◆ **What this task involves**
Beneath this task are records; state how many of their lines hold the word "layernorm", and nothing else.

[Entries taken from a collection]
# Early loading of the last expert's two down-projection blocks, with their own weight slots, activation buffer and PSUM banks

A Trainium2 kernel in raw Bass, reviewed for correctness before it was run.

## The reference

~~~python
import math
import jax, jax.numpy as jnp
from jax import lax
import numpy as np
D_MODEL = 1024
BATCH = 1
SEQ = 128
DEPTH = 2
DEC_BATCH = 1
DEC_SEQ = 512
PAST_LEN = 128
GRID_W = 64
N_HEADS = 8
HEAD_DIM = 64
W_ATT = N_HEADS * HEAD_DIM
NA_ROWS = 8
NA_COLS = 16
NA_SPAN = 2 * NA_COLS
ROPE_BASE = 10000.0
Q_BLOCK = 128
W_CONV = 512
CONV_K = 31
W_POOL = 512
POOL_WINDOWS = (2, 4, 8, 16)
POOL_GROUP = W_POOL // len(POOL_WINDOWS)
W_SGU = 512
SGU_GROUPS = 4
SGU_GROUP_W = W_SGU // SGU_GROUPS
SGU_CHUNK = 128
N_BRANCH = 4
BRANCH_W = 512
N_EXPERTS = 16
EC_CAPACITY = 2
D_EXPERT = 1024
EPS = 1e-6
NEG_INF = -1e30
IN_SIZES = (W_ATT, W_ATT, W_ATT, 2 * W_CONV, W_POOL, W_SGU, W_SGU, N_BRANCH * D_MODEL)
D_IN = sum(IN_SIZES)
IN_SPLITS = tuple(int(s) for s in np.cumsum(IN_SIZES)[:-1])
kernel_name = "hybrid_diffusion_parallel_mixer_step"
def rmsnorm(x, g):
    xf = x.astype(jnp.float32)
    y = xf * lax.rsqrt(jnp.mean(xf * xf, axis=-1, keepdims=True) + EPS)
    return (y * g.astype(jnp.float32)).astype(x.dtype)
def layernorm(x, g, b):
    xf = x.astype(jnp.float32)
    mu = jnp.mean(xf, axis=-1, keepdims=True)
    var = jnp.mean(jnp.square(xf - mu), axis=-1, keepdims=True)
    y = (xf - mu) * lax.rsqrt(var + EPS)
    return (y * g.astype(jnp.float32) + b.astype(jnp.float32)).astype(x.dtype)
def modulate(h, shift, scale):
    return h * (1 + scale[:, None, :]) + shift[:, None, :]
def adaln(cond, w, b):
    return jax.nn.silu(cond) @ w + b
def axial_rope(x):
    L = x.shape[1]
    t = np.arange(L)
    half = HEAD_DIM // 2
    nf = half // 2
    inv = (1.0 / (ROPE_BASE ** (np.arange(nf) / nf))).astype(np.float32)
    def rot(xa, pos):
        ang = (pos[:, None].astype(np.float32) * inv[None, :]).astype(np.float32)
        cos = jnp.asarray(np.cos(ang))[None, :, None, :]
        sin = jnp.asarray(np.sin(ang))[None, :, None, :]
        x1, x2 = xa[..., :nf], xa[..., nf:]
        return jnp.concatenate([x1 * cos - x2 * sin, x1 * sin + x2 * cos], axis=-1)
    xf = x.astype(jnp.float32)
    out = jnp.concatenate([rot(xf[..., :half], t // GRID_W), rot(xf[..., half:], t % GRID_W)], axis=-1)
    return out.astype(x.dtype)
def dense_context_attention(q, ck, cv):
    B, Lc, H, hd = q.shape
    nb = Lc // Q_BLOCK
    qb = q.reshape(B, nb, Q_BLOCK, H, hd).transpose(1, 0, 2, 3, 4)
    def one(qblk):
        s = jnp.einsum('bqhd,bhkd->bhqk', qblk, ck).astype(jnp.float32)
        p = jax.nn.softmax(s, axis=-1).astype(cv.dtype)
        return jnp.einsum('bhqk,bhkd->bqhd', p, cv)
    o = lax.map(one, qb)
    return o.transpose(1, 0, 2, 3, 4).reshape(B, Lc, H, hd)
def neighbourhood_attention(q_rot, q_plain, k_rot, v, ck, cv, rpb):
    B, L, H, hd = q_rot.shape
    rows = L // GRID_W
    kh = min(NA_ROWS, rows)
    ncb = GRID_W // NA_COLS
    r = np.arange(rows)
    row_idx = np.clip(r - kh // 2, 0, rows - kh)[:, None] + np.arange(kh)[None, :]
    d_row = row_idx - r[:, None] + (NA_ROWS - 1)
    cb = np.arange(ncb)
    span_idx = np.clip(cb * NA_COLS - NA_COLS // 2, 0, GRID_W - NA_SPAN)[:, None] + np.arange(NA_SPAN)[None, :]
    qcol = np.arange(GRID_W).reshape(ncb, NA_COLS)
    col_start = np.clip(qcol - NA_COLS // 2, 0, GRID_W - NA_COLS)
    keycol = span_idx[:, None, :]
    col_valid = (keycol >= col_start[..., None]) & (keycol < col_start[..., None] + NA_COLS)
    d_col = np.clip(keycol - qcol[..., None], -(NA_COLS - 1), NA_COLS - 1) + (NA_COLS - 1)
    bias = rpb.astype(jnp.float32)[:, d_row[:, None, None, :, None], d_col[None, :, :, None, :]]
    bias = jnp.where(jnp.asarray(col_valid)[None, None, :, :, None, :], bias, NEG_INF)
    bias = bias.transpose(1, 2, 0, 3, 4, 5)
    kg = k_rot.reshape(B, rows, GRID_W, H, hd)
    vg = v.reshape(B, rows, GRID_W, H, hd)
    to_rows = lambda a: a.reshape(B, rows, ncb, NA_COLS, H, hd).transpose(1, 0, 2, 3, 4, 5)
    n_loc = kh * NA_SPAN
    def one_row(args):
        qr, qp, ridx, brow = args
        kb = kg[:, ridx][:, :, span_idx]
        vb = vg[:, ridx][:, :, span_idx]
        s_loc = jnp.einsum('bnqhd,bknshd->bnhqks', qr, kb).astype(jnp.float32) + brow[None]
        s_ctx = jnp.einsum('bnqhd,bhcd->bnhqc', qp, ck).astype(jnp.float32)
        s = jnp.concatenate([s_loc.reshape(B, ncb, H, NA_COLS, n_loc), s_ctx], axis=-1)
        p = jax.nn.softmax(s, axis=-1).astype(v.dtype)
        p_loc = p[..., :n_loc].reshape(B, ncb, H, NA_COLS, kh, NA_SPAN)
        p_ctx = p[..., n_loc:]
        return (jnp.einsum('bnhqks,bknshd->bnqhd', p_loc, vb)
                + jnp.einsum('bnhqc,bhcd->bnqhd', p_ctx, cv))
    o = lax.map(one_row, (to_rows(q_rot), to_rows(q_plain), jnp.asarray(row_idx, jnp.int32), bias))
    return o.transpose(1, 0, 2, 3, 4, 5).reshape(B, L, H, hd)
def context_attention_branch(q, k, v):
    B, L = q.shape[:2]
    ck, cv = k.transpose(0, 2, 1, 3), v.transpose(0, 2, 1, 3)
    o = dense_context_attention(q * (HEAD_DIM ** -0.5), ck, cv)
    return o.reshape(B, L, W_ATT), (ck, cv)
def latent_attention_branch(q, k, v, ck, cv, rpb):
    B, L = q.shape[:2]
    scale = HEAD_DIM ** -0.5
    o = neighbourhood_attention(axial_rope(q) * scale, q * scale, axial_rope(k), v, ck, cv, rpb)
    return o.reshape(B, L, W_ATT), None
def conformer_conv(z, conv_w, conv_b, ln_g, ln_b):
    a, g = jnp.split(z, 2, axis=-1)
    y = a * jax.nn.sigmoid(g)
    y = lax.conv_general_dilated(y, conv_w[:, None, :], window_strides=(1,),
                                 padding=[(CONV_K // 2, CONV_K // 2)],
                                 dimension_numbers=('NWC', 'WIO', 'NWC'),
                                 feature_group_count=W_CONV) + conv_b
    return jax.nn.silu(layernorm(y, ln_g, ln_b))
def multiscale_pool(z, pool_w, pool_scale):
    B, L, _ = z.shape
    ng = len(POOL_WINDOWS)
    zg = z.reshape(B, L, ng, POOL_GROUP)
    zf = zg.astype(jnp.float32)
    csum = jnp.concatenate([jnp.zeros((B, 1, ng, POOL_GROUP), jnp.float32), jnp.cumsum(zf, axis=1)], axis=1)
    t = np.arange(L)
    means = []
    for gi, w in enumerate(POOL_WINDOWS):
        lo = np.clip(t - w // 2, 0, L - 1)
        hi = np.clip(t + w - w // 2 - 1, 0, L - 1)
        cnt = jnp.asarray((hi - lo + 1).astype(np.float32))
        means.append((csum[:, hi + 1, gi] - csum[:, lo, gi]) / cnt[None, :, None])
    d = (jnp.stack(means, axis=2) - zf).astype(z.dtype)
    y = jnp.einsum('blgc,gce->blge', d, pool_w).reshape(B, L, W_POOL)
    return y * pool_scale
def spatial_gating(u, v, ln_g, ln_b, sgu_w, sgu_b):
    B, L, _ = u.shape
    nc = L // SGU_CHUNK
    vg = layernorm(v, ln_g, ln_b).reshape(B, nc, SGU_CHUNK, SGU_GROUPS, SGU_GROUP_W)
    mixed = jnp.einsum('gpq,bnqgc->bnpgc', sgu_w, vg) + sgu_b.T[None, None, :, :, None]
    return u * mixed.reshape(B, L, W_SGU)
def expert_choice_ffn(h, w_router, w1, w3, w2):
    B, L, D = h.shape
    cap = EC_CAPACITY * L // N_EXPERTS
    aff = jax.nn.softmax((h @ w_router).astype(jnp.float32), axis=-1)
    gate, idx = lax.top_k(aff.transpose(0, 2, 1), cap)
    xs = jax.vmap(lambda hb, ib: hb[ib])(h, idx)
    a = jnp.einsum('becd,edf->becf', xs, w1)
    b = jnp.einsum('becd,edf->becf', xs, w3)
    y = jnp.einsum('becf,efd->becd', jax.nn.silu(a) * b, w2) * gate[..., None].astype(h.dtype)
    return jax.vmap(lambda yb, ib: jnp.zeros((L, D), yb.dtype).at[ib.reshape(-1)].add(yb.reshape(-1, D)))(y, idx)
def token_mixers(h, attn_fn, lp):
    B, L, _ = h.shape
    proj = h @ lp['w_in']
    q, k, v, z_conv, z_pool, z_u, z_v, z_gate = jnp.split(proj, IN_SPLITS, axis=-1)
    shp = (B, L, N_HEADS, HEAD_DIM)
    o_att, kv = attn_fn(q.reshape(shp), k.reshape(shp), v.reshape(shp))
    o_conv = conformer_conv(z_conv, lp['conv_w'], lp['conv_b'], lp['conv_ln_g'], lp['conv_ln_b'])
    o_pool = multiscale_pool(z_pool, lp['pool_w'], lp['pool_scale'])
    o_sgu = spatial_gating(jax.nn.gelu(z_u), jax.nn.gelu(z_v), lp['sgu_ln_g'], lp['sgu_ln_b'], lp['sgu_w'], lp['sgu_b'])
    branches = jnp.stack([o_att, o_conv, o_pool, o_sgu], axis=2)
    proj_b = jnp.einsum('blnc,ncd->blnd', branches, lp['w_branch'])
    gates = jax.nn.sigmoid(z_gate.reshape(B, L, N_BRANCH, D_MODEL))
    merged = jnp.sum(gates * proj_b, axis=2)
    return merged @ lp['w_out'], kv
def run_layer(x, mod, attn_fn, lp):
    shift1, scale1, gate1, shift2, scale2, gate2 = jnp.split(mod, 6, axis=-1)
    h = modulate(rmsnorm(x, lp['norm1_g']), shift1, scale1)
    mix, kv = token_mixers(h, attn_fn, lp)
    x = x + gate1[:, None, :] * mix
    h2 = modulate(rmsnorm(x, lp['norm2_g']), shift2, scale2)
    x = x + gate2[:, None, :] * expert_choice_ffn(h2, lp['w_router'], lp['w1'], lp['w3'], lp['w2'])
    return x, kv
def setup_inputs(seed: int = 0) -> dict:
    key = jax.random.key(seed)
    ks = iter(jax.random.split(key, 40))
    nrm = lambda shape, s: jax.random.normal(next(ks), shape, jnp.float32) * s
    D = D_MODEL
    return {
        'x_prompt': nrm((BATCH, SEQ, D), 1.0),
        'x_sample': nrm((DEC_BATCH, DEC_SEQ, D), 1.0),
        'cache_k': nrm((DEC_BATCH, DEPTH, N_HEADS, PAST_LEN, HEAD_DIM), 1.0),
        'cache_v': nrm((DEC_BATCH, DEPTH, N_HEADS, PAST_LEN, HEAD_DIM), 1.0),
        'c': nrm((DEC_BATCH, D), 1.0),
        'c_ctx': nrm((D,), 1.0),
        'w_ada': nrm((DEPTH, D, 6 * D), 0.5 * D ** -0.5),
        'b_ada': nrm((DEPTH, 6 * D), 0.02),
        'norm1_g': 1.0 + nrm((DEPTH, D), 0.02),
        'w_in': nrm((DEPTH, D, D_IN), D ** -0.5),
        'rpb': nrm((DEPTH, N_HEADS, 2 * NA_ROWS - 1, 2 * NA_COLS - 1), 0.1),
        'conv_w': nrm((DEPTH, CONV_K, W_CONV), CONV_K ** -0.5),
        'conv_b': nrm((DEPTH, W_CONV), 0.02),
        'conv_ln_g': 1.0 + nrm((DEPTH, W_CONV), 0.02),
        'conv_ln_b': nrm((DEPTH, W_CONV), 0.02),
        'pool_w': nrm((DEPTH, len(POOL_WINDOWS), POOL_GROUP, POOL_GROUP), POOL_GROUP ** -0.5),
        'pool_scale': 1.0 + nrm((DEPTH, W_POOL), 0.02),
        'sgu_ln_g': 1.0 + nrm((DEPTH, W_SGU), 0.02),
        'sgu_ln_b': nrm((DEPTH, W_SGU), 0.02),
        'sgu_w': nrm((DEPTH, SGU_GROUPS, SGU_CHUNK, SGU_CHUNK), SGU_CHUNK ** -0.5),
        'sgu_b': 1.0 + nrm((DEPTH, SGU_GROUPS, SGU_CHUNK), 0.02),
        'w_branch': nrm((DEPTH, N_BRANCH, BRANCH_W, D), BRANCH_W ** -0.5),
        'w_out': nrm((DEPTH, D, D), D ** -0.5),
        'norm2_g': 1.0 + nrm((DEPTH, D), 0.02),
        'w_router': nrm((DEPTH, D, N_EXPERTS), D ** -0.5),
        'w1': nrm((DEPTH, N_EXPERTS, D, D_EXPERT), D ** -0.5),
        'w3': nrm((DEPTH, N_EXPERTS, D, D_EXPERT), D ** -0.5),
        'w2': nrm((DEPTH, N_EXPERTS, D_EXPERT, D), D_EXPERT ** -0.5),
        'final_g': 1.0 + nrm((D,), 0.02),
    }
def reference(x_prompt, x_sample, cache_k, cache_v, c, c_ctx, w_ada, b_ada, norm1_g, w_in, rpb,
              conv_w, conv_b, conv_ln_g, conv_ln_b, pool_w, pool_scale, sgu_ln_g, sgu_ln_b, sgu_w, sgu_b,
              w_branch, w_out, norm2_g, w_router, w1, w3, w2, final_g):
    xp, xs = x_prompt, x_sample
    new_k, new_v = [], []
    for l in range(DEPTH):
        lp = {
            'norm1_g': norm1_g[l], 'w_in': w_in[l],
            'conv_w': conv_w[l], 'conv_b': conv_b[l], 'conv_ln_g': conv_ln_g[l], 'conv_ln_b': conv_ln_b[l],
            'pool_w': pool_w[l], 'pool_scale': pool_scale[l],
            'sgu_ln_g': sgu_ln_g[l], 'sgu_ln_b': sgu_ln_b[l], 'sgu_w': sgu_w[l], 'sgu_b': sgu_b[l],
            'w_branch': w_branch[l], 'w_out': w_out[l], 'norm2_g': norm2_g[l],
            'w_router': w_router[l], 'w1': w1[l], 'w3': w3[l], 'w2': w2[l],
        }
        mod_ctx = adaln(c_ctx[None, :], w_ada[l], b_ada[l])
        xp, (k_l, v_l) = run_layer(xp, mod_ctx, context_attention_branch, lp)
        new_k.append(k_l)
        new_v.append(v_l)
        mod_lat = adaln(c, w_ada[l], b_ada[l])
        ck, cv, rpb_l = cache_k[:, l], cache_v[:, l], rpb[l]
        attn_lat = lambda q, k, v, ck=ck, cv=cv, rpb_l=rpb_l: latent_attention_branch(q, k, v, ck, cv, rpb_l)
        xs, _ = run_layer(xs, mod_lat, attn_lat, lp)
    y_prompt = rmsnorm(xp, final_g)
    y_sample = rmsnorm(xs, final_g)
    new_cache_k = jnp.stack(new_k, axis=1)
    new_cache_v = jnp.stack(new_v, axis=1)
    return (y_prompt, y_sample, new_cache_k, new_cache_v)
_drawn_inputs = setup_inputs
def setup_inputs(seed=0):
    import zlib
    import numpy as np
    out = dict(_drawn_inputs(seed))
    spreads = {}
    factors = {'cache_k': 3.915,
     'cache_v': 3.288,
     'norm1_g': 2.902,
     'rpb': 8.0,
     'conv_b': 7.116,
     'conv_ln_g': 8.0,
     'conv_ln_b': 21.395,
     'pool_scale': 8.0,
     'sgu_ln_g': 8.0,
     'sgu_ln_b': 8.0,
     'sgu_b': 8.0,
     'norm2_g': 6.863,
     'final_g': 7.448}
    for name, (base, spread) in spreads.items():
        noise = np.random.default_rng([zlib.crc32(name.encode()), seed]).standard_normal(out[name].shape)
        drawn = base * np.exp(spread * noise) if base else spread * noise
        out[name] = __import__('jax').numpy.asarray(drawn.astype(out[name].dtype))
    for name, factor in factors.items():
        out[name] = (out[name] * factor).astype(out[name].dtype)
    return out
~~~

◆ **Completed task**
3